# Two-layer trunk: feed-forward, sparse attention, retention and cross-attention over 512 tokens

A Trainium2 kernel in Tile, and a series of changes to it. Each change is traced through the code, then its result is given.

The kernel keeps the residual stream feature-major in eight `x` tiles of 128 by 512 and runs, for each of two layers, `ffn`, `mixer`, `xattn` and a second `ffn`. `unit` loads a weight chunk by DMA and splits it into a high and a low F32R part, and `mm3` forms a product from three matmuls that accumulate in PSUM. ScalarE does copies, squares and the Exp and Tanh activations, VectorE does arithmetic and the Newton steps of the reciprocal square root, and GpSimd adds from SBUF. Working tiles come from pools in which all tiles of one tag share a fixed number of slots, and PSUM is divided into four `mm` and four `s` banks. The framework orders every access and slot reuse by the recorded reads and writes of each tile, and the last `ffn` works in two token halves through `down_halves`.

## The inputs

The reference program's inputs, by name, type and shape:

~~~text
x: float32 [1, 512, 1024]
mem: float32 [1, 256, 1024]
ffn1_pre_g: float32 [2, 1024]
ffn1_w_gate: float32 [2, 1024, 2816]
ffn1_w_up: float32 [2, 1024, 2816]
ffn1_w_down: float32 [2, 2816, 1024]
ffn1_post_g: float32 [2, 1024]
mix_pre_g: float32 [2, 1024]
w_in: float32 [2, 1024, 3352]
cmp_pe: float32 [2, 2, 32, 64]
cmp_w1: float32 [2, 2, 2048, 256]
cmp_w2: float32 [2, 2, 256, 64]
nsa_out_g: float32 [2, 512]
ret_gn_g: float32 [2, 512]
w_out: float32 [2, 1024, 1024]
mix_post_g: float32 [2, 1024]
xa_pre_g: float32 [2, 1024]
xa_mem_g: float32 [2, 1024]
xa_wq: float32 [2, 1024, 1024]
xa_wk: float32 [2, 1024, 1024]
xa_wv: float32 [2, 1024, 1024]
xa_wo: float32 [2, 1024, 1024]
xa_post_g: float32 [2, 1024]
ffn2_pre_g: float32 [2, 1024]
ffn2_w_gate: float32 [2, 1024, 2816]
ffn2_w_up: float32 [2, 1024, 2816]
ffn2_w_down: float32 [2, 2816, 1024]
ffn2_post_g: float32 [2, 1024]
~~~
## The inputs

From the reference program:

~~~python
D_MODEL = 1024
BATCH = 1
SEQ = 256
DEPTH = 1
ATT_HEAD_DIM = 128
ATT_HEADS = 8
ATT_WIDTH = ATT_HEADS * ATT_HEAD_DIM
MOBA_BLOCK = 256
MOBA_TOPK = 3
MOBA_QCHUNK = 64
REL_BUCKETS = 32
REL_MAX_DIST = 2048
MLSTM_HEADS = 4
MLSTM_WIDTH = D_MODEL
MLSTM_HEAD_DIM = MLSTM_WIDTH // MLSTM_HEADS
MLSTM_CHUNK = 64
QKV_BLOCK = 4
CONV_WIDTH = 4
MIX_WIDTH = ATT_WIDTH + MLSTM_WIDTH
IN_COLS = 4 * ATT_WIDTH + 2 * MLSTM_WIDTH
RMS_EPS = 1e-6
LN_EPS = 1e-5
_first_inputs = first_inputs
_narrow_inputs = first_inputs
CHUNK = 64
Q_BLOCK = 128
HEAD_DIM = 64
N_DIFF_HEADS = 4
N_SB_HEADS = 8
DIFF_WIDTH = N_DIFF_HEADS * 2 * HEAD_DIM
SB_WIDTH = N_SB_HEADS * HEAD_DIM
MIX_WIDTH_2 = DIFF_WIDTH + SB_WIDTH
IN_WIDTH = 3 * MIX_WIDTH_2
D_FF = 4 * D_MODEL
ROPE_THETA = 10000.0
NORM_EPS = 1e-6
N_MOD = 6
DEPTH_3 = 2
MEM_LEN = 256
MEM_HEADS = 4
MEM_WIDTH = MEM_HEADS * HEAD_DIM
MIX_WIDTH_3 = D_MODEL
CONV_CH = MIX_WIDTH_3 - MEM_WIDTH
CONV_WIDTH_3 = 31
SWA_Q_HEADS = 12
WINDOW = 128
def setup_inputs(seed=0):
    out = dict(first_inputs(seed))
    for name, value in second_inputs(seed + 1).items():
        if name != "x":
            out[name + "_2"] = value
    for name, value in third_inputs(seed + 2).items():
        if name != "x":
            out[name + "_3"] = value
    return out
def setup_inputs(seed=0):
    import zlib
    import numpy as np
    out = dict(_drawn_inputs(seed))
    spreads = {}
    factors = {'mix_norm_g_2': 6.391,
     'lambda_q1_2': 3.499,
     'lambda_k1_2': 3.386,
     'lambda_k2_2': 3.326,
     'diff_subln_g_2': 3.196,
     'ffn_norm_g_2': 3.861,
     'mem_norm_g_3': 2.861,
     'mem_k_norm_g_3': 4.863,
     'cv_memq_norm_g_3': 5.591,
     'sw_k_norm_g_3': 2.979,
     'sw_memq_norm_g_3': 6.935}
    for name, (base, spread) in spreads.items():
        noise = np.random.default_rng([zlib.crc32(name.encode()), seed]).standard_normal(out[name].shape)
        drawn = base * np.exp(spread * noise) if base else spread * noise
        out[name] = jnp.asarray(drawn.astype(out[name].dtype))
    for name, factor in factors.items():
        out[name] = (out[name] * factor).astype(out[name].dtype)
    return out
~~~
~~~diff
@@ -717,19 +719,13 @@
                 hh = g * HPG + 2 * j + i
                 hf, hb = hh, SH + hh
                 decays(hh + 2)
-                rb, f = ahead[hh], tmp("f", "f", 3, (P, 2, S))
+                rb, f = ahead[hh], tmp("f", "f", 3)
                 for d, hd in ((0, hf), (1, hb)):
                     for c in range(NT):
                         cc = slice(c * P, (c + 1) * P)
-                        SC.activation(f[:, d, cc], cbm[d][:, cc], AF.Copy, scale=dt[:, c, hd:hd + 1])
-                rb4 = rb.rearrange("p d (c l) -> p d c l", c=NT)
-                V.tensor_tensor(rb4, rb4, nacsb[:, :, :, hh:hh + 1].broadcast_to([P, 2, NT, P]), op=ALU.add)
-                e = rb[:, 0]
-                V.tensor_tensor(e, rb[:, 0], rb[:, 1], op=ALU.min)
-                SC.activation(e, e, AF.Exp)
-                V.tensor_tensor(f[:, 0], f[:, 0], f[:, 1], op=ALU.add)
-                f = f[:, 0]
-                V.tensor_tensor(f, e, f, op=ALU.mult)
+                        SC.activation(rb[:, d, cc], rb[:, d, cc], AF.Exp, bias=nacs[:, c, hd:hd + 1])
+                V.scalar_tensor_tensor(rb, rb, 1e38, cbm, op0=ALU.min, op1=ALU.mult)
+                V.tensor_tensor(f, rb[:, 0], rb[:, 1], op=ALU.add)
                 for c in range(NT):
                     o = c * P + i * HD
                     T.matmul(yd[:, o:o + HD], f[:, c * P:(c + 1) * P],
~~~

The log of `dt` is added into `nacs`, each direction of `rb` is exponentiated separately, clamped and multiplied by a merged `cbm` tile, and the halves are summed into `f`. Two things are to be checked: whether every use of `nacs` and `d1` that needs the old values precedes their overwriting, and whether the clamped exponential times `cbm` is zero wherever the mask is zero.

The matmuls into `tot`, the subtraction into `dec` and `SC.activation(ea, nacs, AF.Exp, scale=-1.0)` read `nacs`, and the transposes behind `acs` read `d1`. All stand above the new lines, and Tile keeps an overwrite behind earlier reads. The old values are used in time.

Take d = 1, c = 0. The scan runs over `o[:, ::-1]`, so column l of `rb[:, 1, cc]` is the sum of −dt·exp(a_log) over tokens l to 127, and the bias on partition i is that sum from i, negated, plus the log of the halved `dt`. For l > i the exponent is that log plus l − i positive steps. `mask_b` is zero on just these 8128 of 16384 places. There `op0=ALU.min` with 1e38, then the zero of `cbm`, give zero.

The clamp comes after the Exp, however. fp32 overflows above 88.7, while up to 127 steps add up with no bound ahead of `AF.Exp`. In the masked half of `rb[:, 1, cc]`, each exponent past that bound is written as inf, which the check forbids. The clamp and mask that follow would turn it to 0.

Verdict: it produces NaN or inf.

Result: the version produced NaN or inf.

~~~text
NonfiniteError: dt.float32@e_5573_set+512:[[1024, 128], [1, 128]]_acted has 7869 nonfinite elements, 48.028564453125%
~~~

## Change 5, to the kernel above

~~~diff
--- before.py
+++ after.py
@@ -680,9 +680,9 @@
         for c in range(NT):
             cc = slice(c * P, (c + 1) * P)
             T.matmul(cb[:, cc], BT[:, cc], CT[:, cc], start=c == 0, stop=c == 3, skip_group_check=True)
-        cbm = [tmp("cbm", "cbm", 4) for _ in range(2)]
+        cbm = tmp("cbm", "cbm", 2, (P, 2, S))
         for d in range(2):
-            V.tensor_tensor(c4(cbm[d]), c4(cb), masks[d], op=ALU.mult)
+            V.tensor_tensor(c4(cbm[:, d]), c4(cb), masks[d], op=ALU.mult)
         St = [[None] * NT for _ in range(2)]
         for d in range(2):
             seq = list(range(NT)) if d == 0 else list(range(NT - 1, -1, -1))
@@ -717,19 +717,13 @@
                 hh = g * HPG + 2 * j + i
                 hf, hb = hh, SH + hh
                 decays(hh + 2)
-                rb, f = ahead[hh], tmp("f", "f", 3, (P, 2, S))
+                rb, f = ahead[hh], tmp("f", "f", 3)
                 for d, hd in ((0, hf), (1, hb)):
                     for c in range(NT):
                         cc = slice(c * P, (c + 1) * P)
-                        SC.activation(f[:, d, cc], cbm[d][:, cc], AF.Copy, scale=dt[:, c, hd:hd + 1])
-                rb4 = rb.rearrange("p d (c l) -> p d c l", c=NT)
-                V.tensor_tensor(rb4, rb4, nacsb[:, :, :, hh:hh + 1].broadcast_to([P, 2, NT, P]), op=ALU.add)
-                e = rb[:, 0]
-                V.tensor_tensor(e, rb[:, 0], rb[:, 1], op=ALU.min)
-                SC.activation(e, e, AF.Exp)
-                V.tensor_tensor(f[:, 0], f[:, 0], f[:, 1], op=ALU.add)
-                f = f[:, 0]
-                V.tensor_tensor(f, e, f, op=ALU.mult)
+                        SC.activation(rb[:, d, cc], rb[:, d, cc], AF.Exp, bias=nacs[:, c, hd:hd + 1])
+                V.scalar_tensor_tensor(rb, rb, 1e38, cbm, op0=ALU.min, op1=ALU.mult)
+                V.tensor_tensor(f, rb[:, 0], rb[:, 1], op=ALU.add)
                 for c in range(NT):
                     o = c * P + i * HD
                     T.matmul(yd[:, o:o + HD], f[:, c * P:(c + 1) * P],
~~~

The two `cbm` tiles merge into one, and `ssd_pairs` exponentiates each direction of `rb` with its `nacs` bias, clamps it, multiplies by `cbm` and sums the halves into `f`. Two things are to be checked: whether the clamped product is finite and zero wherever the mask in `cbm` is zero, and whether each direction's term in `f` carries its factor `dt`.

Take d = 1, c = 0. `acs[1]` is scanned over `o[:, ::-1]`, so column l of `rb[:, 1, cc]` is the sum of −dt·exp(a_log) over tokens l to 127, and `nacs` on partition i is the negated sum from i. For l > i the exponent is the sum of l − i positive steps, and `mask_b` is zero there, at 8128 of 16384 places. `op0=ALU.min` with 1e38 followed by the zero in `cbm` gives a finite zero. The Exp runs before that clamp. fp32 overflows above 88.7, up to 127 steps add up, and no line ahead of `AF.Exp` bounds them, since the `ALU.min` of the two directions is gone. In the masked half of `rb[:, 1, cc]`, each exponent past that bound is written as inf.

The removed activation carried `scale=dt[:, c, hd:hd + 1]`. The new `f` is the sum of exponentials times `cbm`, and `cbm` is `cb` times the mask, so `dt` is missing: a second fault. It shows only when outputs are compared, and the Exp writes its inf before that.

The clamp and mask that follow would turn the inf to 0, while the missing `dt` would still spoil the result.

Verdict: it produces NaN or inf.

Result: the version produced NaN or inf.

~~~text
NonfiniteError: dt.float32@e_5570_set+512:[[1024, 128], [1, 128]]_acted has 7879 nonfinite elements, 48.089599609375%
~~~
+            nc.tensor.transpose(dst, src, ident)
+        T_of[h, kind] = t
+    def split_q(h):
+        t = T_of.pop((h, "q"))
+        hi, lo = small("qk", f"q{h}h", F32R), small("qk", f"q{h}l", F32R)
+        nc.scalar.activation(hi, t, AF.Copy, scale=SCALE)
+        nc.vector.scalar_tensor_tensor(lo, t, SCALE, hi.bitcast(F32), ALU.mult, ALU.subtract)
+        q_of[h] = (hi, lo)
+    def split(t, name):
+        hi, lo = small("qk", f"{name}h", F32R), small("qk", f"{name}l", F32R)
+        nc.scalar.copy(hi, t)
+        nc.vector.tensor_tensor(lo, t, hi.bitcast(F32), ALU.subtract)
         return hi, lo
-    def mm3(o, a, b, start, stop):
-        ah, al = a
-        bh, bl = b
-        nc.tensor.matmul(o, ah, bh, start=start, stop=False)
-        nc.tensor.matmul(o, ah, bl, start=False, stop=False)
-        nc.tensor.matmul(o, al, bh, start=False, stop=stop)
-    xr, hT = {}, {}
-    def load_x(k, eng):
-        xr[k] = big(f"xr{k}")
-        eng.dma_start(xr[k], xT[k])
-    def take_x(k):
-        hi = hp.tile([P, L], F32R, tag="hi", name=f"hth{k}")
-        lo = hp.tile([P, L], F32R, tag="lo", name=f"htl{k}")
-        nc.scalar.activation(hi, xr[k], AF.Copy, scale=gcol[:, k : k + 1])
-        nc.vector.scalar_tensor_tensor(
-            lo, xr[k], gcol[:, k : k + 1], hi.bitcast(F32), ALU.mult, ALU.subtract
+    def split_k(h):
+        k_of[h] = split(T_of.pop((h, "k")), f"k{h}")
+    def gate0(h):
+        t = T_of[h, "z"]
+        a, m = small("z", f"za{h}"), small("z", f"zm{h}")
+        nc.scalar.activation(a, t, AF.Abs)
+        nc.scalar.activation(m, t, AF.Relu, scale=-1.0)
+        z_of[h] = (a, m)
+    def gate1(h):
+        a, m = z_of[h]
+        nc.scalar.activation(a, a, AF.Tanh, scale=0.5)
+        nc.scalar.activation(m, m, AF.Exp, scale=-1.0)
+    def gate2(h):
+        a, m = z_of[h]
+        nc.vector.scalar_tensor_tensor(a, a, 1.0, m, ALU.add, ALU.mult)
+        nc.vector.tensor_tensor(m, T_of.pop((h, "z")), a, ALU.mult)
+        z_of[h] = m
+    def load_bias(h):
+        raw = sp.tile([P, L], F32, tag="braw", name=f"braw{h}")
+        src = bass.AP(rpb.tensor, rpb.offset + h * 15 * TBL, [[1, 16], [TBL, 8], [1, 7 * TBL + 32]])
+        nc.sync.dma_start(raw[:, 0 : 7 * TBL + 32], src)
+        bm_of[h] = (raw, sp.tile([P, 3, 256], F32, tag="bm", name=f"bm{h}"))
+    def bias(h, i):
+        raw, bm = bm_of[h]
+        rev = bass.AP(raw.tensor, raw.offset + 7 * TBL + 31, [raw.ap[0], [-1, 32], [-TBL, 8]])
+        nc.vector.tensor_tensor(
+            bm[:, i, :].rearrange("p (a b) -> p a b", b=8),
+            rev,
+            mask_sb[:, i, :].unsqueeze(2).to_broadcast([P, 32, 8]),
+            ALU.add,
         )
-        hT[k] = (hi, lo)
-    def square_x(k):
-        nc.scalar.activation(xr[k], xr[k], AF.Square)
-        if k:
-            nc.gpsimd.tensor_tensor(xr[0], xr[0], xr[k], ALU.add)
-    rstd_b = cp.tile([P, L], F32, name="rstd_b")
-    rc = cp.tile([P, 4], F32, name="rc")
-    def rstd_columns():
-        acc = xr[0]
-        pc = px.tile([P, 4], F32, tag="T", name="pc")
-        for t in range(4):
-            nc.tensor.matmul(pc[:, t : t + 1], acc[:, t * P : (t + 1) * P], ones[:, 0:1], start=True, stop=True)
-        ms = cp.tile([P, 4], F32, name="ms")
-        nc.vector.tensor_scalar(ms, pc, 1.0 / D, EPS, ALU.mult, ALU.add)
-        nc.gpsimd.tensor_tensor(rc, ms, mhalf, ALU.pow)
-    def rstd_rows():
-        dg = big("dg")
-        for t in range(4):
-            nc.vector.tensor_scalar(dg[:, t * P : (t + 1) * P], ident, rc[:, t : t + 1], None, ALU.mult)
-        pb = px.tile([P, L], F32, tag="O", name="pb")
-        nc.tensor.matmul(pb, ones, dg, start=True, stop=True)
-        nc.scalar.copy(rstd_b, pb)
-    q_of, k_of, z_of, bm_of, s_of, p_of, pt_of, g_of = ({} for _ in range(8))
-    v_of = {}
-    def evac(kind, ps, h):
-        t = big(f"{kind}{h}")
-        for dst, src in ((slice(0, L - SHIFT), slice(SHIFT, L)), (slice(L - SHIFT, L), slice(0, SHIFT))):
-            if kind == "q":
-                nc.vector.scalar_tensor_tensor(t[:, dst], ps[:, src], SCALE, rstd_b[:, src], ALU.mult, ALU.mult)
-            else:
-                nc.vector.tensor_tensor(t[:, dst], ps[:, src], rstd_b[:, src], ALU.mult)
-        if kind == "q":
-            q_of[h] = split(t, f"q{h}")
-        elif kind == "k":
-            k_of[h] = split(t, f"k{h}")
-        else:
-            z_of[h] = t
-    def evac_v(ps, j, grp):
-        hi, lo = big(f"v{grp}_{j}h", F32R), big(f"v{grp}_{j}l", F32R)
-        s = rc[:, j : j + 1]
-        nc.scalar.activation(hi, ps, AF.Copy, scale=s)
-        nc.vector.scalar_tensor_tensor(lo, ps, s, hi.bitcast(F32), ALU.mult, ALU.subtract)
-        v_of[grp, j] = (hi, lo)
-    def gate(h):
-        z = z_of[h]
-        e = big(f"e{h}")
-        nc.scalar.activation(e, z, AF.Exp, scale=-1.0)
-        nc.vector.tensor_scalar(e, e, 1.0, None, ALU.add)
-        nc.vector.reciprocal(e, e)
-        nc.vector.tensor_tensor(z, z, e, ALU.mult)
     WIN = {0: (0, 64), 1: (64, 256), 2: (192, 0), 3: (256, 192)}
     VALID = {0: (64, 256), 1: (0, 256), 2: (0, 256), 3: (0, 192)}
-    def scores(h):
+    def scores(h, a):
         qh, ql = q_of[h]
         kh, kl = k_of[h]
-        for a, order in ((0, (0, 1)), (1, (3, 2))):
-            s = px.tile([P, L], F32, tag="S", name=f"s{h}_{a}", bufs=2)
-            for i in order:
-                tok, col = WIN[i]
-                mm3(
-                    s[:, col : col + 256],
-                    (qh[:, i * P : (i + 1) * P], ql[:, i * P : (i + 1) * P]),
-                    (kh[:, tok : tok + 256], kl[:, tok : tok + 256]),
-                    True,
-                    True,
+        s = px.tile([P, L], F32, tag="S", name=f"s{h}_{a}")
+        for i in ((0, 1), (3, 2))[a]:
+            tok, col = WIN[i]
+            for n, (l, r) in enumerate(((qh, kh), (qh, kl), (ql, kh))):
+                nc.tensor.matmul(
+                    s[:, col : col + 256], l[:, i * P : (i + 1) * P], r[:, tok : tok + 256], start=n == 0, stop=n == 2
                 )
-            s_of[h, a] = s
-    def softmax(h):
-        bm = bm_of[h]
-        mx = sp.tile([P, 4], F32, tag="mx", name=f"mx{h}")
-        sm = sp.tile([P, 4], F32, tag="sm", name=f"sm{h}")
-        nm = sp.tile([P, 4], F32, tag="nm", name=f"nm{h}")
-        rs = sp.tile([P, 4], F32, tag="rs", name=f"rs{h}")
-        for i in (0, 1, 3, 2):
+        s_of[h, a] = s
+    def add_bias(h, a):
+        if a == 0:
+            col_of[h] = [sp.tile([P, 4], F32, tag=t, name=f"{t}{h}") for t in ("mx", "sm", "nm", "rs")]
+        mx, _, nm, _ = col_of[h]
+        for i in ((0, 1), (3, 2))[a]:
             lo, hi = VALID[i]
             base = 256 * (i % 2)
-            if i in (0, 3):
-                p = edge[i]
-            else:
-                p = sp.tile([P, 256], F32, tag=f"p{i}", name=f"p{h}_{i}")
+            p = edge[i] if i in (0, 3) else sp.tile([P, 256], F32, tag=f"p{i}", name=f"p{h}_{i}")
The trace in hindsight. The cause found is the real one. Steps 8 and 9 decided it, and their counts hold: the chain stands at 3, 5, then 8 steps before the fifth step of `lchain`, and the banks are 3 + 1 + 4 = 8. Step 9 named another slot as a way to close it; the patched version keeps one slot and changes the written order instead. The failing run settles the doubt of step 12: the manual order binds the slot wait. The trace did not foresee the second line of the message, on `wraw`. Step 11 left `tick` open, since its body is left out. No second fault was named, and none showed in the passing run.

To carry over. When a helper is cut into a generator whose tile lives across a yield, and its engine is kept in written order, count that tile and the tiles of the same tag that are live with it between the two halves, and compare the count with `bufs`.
┄┄┄┄┄┄┄┄┄┄
WORK TO BE COMPLETED = Transcribe, with no changes, the listing above from its first line through the line with "A Trainium2 kernel", including that line, and stop once it is done.

TASK RESULT =
# Two-layer trunk: feed-forward, sparse attention, retention and cross-attention over 512 tokens

A Trainium2 kernel in Tile, and a series of changes to it. Each change is traced through the code, then its result is given.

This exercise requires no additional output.